WHAT YOU SHOULD DO ▸ Repeat all the data that appears below, keeping it exact.

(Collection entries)

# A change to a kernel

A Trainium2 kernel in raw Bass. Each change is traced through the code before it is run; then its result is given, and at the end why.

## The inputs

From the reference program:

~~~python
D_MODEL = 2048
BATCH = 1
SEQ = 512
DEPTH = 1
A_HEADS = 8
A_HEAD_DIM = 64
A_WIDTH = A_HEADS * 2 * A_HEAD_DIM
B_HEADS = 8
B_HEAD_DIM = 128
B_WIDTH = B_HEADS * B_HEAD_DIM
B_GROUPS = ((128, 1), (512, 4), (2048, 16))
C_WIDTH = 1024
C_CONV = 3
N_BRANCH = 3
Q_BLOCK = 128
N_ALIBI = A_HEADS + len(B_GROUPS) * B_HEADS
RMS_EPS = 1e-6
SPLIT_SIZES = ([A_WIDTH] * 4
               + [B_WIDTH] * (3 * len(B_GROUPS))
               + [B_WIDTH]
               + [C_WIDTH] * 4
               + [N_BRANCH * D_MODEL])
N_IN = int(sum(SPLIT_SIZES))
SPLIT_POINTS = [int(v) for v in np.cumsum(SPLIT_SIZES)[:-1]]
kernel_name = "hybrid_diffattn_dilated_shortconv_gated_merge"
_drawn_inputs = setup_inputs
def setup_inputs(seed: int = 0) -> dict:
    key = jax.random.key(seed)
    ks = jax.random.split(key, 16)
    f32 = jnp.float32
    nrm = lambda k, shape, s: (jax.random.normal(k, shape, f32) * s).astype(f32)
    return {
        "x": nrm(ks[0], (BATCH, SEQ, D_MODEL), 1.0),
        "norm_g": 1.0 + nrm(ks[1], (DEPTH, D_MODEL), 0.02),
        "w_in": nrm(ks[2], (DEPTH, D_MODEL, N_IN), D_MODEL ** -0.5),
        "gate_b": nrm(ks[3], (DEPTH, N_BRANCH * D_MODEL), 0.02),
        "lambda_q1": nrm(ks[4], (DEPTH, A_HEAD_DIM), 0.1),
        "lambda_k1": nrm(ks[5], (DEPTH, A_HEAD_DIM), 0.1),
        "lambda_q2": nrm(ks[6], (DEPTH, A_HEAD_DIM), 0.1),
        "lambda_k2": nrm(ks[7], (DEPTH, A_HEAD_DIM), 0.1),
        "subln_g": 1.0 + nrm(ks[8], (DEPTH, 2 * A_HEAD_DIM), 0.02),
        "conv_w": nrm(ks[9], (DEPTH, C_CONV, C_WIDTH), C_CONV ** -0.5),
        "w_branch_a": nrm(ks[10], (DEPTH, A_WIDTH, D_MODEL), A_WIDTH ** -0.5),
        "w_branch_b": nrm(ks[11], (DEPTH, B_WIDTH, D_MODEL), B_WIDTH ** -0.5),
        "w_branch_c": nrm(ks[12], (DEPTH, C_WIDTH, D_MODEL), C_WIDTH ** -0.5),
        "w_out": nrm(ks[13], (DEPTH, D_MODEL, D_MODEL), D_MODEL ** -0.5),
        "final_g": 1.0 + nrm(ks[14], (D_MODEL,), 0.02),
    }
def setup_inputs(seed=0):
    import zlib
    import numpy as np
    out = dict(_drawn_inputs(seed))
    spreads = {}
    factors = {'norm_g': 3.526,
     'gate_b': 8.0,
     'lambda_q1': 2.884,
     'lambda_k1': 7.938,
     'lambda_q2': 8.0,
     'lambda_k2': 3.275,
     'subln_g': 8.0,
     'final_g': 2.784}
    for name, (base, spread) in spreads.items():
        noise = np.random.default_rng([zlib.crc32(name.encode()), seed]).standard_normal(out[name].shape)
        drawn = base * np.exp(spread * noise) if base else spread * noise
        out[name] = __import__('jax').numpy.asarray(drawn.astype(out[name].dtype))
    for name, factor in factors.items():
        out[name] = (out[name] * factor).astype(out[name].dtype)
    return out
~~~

PROBLEM SOLUTION ▸
# A change to a kernel

A Trainium2 kernel in raw Bass. Each change is traced through the code before it is run; then its result is given, and at the end why.

## The inputs

From the reference program:

~~~python
D_MODEL = 2048
BATCH = 1
SEQ = 512
DEPTH = 1
A_HEADS = 8
A_HEAD_DIM = 64
A_WIDTH = A_HEADS * 2 * A_HEAD_DIM
B_HEADS = 8
B_HEAD_DIM = 128
B_WIDTH = B_HEADS * B_HEAD_DIM
B_GROUPS = ((128, 1), (512, 4), (2048, 16))
C_WIDTH = 1024
C_CONV = 3
N_BRANCH = 3
Q_BLOCK = 128
N_ALIBI = A_HEADS + len(B_GROUPS) * B_HEADS
RMS_EPS = 1e-6
SPLIT_SIZES = ([A_WIDTH] * 4
               + [B_WIDTH] * (3 * len(B_GROUPS))
               + [B_WIDTH]
               + [C_WIDTH] * 4
               + [N_BRANCH * D_MODEL])
N_IN = int(sum(SPLIT_SIZES))
SPLIT_POINTS = [int(v) for v in np.cumsum(SPLIT_SIZES)[:-1]]
kernel_name = "hybrid_diffattn_dilated_shortconv_gated_merge"
_drawn_inputs = setup_inputs
def setup_inputs(seed: int = 0) -> dict:
    key = jax.random.key(seed)
    ks = jax.random.split(key, 16)
    f32 = jnp.float32
    nrm = lambda k, shape, s: (jax.random.normal(k, shape, f32) * s).astype(f32)
    return {
        "x": nrm(ks[0], (BATCH, SEQ, D_MODEL), 1.0),
        "norm_g": 1.0 + nrm(ks[1], (DEPTH, D_MODEL), 0.02),
        "w_in": nrm(ks[2], (DEPTH, D_MODEL, N_IN), D_MODEL ** -0.5),
        "gate_b": nrm(ks[3], (DEPTH, N_BRANCH * D_MODEL), 0.02),
        "lambda_q1": nrm(ks[4], (DEPTH, A_HEAD_DIM), 0.1),
        "lambda_k1": nrm(ks[5], (DEPTH, A_HEAD_DIM), 0.1),
        "lambda_q2": nrm(ks[6], (DEPTH, A_HEAD_DIM), 0.1),
        "lambda_k2": nrm(ks[7], (DEPTH, A_HEAD_DIM), 0.1),
        "subln_g": 1.0 + nrm(ks[8], (DEPTH, 2 * A_HEAD_DIM), 0.02),
        "conv_w": nrm(ks[9], (DEPTH, C_CONV, C_WIDTH), C_CONV ** -0.5),
        "w_branch_a": nrm(ks[10], (DEPTH, A_WIDTH, D_MODEL), A_WIDTH ** -0.5),
        "w_branch_b": nrm(ks[11], (DEPTH, B_WIDTH, D_MODEL), B_WIDTH ** -0.5),
        "w_branch_c": nrm(ks[12], (DEPTH, C_WIDTH, D_MODEL), C_WIDTH ** -0.5),
        "w_out": nrm(ks[13], (DEPTH, D_MODEL, D_MODEL), D_MODEL ** -0.5),
        "final_g": 1.0 + nrm(ks[14], (D_MODEL,), 0.02),
    }
def setup_inputs(seed=0):
    import zlib
    import numpy as np
    out = dict(_drawn_inputs(seed))
    spreads = {}
    factors = {'norm_g': 3.526,
     'gate_b': 8.0,
     'lambda_q1': 2.884,
     'lambda_k1': 7.938,
     'lambda_q2': 8.0,
     'lambda_k2': 3.275,
     'subln_g': 8.0,
     'final_g': 2.784}
    for name, (base, spread) in spreads.items():
        noise = np.random.default_rng([zlib.crc32(name.encode()), seed]).standard_normal(out[name].shape)
        drawn = base * np.exp(spread * noise) if base else spread * noise
        out[name] = __import__('jax').numpy.asarray(drawn.astype(out[name].dtype))
    for name, factor in factors.items():
        out[name] = (out[name] * factor).astype(out[name].dtype)
    return out
~~~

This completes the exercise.